(DATASET RECORDS)
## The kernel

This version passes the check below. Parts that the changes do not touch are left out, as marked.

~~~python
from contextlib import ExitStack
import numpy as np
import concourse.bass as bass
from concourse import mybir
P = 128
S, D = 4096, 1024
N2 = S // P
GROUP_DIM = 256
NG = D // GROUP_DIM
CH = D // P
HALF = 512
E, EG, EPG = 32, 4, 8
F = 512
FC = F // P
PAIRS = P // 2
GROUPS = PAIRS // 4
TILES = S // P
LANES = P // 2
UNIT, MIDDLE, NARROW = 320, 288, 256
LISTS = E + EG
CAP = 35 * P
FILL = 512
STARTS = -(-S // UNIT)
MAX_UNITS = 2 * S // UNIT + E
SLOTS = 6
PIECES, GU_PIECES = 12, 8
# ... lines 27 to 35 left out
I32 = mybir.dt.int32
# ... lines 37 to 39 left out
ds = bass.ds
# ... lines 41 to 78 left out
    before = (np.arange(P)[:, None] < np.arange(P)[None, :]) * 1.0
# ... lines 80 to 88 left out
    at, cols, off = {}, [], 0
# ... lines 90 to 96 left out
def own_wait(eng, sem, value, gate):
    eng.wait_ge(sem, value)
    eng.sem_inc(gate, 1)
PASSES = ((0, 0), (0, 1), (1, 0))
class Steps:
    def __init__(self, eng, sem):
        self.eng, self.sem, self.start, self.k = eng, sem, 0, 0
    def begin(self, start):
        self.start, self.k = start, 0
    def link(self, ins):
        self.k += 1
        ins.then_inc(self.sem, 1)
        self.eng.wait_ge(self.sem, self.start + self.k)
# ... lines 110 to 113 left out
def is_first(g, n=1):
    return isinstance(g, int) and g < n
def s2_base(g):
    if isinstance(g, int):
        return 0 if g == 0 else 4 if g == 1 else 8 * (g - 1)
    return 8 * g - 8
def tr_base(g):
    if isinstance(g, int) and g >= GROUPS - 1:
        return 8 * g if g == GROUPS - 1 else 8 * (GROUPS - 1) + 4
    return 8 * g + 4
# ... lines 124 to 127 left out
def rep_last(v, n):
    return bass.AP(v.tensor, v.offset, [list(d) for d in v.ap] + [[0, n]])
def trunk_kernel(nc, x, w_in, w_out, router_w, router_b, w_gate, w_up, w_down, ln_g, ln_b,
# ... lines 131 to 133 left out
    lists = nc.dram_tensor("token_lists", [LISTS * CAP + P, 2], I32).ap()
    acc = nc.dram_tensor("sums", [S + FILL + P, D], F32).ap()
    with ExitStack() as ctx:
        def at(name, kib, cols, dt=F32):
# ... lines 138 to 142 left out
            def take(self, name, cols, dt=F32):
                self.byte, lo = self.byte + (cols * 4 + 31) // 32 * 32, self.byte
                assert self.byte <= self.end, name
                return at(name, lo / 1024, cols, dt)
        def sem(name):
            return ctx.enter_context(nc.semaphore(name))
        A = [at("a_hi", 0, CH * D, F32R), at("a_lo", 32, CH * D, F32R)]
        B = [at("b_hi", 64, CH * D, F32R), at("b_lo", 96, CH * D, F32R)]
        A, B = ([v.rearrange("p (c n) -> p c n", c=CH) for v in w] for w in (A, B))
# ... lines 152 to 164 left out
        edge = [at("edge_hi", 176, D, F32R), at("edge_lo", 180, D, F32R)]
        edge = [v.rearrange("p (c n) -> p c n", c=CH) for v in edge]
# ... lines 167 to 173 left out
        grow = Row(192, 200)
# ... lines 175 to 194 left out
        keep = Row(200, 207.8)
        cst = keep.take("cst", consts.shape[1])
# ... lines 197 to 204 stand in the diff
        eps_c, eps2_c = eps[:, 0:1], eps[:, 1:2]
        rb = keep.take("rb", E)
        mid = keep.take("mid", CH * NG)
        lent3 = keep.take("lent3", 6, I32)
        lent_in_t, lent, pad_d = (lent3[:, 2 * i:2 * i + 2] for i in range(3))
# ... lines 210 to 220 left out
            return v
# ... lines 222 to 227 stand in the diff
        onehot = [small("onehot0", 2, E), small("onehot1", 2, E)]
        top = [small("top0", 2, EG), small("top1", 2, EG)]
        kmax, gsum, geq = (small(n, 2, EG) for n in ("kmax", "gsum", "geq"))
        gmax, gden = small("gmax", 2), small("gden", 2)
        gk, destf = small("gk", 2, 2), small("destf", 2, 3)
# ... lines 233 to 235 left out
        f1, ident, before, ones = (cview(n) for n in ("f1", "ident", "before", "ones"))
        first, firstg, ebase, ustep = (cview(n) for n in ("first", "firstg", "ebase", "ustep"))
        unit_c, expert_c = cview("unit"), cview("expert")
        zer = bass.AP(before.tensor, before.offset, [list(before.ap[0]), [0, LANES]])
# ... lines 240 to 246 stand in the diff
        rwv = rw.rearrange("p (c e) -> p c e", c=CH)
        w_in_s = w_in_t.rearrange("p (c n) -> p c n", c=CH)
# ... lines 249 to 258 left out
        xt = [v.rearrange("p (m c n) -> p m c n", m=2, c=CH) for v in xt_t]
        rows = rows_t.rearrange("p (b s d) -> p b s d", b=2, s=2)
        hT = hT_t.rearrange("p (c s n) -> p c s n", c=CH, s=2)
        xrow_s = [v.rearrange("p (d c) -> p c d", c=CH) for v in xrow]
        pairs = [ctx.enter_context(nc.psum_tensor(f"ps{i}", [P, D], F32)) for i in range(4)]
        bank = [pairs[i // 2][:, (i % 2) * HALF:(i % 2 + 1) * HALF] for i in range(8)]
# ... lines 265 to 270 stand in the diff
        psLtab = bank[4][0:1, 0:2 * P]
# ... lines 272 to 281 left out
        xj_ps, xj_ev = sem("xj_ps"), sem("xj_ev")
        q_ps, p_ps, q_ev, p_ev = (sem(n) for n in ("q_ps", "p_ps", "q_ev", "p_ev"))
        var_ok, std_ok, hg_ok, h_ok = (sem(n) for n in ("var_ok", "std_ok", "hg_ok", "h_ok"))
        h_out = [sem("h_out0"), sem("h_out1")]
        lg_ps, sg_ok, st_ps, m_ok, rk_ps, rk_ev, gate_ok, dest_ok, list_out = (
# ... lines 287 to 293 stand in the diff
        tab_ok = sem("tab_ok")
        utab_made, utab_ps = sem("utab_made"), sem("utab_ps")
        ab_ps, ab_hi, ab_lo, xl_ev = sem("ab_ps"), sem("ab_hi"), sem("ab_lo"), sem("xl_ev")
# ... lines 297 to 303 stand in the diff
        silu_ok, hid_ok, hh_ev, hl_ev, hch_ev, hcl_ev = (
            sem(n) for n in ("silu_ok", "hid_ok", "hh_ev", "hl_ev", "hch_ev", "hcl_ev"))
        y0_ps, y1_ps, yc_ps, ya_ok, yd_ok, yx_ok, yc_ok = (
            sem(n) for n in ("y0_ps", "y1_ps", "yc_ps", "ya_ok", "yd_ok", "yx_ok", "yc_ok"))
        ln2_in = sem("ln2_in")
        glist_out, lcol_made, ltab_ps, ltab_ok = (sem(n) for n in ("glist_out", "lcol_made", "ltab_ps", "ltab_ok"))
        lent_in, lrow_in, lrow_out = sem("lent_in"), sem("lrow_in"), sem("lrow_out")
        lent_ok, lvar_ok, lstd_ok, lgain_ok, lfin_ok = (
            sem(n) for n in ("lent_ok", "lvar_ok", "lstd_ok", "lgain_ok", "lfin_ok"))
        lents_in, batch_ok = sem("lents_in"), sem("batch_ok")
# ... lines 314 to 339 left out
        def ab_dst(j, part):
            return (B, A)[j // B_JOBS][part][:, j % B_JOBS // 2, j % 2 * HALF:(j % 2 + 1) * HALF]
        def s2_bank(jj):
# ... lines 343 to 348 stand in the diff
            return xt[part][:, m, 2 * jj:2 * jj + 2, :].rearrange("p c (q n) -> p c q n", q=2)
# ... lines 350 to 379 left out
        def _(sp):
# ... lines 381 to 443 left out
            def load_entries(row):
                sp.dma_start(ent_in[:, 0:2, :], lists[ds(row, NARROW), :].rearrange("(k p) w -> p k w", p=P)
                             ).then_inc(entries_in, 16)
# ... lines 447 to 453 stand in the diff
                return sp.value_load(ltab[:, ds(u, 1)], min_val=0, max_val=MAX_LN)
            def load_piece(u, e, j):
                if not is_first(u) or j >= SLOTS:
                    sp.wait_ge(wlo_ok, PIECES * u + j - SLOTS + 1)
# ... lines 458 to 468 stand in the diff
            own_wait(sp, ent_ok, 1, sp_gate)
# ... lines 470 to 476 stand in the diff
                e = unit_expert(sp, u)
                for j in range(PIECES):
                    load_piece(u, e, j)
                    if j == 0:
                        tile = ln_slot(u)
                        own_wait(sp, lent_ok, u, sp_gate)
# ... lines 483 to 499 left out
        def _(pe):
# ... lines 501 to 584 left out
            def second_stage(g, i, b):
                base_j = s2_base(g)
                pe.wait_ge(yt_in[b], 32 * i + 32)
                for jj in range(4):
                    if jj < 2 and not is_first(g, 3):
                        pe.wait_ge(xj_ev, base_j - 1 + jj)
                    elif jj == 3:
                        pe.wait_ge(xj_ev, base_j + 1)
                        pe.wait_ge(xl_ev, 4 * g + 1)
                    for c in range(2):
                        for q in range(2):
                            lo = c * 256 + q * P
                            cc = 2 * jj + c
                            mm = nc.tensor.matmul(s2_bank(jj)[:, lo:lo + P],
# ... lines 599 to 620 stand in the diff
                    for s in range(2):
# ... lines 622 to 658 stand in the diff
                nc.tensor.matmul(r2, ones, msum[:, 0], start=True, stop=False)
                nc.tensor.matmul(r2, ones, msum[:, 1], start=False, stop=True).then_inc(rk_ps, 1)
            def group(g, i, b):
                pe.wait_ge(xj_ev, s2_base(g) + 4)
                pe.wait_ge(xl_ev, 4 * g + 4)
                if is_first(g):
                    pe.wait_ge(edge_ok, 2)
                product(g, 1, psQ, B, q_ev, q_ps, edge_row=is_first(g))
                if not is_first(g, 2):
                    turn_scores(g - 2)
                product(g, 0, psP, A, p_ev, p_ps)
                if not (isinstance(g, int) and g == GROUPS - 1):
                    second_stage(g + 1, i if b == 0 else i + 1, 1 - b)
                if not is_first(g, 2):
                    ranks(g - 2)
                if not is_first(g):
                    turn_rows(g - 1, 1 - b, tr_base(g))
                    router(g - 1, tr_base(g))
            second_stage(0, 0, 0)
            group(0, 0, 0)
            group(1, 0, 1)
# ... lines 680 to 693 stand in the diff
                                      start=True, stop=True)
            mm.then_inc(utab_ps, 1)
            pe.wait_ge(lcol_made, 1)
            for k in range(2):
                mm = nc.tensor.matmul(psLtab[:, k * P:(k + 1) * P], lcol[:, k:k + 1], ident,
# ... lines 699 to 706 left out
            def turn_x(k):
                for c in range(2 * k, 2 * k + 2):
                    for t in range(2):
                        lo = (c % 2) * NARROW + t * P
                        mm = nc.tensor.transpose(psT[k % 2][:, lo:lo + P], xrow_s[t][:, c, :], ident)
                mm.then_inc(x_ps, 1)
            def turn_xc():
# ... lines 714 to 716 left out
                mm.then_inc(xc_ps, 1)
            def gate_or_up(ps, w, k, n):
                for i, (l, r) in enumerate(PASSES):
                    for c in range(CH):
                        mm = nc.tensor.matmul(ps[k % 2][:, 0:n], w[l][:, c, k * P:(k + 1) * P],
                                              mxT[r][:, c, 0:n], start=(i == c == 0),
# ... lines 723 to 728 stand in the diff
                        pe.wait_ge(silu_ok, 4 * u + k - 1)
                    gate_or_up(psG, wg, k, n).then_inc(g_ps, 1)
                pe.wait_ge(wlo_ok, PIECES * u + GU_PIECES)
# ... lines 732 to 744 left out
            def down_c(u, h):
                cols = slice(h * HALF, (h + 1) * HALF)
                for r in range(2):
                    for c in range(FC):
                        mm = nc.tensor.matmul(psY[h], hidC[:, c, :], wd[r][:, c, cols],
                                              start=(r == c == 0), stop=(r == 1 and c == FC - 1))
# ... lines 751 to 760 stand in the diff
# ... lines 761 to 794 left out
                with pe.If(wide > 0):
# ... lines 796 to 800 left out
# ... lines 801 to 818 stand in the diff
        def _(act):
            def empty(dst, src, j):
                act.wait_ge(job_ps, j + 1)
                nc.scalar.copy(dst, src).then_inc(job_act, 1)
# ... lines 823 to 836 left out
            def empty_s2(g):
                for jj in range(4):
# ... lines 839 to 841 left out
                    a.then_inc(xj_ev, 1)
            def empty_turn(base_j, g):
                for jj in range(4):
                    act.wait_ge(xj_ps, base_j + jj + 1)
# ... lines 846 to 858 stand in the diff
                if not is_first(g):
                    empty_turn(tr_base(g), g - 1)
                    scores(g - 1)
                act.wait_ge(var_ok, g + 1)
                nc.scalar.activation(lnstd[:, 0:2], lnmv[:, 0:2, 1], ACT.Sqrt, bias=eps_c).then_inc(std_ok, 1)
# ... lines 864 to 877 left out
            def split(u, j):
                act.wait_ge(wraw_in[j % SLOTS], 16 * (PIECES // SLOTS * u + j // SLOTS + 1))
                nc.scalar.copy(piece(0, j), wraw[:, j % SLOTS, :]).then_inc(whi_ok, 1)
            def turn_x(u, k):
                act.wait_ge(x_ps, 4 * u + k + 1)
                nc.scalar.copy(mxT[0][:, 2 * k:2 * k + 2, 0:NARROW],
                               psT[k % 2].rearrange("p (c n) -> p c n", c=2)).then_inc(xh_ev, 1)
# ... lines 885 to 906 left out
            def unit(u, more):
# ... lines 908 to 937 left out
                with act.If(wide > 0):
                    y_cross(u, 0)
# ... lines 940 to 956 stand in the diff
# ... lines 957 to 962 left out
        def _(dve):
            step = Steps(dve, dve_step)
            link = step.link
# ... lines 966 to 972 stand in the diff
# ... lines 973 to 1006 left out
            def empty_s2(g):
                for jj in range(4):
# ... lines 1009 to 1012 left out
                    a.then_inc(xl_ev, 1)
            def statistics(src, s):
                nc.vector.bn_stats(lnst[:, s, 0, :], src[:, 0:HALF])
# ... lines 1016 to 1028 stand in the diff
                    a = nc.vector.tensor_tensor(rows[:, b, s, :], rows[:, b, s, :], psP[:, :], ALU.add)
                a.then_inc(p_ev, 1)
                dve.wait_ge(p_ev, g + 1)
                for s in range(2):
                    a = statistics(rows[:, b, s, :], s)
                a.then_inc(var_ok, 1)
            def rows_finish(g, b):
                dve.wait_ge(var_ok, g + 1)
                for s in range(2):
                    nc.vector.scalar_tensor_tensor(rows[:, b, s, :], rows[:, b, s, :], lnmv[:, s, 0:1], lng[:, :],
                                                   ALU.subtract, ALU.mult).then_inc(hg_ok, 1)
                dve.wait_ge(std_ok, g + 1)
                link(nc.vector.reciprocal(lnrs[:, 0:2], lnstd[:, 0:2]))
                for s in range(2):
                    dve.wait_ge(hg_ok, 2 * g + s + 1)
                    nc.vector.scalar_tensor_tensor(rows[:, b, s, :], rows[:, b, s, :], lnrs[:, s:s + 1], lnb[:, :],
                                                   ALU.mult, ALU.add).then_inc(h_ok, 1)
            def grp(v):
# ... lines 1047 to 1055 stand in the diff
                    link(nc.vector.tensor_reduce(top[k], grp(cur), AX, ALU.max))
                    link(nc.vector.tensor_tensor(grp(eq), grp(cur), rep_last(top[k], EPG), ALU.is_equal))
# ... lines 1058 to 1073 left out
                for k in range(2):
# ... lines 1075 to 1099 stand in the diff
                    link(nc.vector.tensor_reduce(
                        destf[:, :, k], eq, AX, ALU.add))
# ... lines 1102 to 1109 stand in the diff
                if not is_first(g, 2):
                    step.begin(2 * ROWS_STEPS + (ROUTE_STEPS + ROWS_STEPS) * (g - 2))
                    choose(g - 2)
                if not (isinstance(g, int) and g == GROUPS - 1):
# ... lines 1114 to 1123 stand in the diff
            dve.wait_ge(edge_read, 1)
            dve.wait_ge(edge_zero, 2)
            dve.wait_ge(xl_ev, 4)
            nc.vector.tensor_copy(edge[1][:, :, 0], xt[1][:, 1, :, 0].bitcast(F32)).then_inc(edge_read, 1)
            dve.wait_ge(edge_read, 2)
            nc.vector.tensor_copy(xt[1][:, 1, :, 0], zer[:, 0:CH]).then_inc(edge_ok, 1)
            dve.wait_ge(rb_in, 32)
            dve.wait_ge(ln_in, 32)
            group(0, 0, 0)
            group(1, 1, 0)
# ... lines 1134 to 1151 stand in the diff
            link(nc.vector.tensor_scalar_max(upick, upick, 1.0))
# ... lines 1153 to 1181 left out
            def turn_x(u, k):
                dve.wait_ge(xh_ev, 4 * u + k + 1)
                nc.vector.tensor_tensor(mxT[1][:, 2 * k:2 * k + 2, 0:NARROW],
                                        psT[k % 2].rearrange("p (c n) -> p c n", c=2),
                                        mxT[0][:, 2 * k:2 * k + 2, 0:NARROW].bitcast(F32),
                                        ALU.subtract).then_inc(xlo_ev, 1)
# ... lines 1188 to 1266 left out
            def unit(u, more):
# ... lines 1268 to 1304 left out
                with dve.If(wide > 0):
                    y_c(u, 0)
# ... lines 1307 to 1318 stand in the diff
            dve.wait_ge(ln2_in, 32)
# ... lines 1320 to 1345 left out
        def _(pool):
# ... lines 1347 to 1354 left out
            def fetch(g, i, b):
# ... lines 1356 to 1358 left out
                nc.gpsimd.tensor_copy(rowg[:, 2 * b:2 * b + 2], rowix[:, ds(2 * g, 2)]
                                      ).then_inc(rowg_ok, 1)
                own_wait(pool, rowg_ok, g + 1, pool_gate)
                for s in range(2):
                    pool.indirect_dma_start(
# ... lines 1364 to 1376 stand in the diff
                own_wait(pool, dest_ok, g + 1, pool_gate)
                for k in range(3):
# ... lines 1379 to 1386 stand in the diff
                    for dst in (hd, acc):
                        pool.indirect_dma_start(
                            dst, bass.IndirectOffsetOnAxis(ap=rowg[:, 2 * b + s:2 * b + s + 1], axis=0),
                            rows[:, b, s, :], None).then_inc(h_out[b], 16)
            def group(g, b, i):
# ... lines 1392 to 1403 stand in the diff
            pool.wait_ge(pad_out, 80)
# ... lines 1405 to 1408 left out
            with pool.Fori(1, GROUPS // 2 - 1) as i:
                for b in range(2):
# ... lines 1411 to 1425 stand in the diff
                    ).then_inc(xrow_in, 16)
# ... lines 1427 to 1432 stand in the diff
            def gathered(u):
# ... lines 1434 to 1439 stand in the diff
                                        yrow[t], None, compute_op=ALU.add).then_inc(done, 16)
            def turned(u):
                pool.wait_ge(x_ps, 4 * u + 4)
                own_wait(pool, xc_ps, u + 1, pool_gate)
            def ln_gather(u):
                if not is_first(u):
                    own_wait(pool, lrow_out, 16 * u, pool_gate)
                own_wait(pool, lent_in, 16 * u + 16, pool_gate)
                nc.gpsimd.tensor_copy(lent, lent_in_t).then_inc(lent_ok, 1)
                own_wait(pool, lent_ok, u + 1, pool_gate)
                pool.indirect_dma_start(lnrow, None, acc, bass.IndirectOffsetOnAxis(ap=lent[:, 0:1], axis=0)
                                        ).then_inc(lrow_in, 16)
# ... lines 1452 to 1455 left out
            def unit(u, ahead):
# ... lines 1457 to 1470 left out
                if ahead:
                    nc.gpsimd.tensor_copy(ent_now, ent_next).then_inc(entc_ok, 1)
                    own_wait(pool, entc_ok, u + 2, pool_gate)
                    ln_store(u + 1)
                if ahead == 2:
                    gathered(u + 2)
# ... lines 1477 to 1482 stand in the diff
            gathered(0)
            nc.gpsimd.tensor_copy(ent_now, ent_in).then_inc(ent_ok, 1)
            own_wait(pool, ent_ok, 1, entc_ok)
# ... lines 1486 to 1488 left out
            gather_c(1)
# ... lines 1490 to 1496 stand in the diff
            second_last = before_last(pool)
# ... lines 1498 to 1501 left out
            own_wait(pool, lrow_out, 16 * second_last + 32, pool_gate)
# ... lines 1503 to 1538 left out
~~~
(End DATASET RECORDS)
▶ [WORK TO BE COMPLETED]
Could you restate word for word the lines above from the one containing "y_cross(u, 0)" through the one containing "dve.wait_ge(hg_ok, 2 *", both included, and nothing else?

▶ [RESULT]
                    y_cross(u, 0)
# ... lines 940 to 956 stand in the diff
# ... lines 957 to 962 left out
        def _(dve):
            step = Steps(dve, dve_step)
            link = step.link
# ... lines 966 to 972 stand in the diff
# ... lines 973 to 1006 left out
            def empty_s2(g):
                for jj in range(4):
# ... lines 1009 to 1012 left out
                    a.then_inc(xl_ev, 1)
            def statistics(src, s):
                nc.vector.bn_stats(lnst[:, s, 0, :], src[:, 0:HALF])
# ... lines 1016 to 1028 stand in the diff
                    a = nc.vector.tensor_tensor(rows[:, b, s, :], rows[:, b, s, :], psP[:, :], ALU.add)
                a.then_inc(p_ev, 1)
                dve.wait_ge(p_ev, g + 1)
                for s in range(2):
                    a = statistics(rows[:, b, s, :], s)
                a.then_inc(var_ok, 1)
            def rows_finish(g, b):
                dve.wait_ge(var_ok, g + 1)
                for s in range(2):
                    nc.vector.scalar_tensor_tensor(rows[:, b, s, :], rows[:, b, s, :], lnmv[:, s, 0:1], lng[:, :],
                                                   ALU.subtract, ALU.mult).then_inc(hg_ok, 1)
                dve.wait_ge(std_ok, g + 1)
                link(nc.vector.reciprocal(lnrs[:, 0:2], lnstd[:, 0:2]))
                for s in range(2):
                    dve.wait_ge(hg_ok, 2 * g + s + 1)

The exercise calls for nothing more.